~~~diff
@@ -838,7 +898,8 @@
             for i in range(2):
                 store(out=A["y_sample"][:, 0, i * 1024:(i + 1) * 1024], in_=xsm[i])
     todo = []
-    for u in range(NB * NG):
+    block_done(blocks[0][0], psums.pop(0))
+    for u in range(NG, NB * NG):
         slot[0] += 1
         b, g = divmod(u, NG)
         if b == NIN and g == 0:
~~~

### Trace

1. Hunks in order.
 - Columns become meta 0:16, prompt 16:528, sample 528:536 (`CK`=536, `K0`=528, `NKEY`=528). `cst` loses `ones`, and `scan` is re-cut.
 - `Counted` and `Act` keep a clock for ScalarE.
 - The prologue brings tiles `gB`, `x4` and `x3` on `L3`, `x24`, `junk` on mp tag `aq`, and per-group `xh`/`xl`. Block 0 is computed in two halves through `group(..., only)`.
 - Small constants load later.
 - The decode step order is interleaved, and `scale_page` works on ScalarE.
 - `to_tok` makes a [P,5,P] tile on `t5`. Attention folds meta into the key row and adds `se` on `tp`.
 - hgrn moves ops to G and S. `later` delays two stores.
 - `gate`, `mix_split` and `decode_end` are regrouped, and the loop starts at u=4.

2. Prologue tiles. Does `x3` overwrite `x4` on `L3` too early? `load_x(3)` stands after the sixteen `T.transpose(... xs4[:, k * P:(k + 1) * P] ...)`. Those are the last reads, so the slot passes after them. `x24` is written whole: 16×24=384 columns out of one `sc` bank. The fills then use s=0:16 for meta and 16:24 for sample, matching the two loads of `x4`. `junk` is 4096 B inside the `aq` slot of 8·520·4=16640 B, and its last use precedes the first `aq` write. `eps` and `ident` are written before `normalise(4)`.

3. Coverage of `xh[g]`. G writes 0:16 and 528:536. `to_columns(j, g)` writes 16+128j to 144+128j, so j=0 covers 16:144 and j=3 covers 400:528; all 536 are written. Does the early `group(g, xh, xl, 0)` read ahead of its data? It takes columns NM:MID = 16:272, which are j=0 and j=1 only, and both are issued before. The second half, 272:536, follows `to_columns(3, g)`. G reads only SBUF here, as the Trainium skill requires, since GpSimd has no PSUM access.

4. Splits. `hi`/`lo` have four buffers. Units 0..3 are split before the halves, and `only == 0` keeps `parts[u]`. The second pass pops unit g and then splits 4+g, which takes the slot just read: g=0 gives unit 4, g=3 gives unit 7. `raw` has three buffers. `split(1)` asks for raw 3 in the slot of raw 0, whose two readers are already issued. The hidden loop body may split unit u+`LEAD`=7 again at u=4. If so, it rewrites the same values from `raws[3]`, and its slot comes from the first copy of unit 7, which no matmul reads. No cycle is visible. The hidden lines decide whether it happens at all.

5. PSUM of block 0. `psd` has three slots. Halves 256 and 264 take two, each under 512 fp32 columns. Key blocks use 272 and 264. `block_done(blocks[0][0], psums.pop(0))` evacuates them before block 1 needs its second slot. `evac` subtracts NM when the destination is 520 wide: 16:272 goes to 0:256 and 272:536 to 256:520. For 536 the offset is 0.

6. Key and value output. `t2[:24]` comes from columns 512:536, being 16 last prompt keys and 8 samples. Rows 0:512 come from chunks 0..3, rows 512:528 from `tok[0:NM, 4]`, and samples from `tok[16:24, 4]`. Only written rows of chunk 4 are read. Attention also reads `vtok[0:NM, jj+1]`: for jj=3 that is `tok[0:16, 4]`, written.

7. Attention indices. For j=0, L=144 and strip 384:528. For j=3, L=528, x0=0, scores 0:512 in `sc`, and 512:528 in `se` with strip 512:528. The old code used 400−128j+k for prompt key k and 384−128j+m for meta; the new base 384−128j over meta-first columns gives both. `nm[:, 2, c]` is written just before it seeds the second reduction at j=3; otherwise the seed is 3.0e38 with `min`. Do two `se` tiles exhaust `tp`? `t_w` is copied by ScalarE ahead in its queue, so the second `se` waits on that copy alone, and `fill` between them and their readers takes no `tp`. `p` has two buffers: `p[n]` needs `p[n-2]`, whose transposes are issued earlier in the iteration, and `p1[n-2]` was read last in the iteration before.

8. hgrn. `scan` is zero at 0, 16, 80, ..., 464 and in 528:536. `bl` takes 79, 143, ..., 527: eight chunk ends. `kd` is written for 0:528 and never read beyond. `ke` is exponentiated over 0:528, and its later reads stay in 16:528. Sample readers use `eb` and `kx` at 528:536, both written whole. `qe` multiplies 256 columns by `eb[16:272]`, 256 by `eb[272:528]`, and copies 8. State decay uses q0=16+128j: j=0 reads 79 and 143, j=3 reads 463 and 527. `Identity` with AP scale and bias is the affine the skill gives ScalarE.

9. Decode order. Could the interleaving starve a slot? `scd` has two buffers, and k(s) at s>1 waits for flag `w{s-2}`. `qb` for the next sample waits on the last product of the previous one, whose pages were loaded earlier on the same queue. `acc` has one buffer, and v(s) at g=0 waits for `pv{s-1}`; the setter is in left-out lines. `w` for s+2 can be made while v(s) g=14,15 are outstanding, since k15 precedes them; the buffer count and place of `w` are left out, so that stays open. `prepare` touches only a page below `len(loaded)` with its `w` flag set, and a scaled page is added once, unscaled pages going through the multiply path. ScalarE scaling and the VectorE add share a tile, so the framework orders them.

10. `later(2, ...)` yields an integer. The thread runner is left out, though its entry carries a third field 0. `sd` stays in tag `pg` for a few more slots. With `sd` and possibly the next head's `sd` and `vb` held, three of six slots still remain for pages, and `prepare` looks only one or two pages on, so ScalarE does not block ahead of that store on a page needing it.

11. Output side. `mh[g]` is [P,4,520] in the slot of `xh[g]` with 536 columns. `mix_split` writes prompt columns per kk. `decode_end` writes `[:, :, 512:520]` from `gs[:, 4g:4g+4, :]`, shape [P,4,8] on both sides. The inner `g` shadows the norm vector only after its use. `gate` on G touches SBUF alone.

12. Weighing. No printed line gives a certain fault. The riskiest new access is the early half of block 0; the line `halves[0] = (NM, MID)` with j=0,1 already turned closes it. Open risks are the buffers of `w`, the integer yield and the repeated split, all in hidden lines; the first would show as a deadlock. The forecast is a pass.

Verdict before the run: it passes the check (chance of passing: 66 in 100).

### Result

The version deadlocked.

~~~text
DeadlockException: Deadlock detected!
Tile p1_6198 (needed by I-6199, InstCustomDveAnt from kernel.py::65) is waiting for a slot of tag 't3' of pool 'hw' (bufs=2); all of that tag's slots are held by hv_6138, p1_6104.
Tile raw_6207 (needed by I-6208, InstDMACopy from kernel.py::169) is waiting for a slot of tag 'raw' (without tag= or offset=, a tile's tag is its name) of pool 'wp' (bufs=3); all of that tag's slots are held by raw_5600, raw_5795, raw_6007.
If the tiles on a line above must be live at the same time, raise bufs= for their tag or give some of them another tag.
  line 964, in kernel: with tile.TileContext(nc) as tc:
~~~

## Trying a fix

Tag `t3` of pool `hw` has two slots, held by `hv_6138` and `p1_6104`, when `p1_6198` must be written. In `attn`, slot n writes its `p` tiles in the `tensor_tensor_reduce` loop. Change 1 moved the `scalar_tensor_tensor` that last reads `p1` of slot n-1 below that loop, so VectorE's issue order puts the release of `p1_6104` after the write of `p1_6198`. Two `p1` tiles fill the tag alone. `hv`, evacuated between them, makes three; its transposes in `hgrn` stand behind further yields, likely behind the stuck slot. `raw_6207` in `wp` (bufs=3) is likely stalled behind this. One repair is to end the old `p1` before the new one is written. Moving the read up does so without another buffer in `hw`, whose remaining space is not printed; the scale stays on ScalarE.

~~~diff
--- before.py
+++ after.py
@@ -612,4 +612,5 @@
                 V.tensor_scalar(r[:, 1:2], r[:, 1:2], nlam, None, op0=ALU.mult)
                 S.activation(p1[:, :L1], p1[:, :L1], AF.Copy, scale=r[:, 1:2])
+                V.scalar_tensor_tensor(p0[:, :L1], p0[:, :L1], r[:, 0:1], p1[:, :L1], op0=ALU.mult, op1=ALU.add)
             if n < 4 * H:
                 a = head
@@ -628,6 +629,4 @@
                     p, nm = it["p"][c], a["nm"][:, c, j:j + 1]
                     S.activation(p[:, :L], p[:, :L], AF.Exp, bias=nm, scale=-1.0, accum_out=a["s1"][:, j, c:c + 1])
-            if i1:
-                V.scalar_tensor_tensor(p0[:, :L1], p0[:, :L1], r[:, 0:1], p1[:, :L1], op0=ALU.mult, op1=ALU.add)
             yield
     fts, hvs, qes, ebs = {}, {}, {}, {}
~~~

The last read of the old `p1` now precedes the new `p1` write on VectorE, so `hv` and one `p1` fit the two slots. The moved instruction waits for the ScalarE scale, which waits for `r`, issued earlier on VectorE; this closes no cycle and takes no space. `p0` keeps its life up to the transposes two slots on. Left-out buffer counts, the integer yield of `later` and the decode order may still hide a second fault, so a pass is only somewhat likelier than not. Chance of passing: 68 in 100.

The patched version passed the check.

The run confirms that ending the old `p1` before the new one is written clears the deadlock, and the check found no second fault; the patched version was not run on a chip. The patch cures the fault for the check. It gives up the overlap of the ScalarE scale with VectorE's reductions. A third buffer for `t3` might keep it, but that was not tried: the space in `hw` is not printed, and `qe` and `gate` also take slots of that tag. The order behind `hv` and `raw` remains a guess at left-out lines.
____________
WHAT IS REQUIRED: Here the output must be the lines above from the line with "12. Weighing. No" to the line with "line 964, in", both included, duplicated word for word and nothing else.

RESULT OF THIS EXERCISE:
12. Weighing. No printed line gives a certain fault. The riskiest new access is the early half of block 0; the line `halves[0] = (NM, MID)` with j=0,1 already turned closes it. Open risks are the buffers of `w`, the integer yield and the repeated split, all in hidden lines; the first would show as a deadlock. The forecast is a pass.

Verdict before the run: it passes the check (chance of passing: 66 in 100).

### Result

The version deadlocked.

~~~text
DeadlockException: Deadlock detected!
Tile p1_6198 (needed by I-6199, InstCustomDveAnt from kernel.py::65) is waiting for a slot of tag 't3' of pool 'hw' (bufs=2); all of that tag's slots are held by hv_6138, p1_6104.
Tile raw_6207 (needed by I-6208, InstDMACopy from kernel.py::169) is waiting for a slot of tag 'raw' (without tag= or offset=, a tile's tag is its name) of pool 'wp' (bufs=3); all of that tag's slots are held by raw_5600, raw_5795, raw_6007.
If the tiles on a line above must be live at the same time, raise bufs= for their tag or give some of them another tag.
  line 964, in kernel: with tile.TileContext(nc) as tc:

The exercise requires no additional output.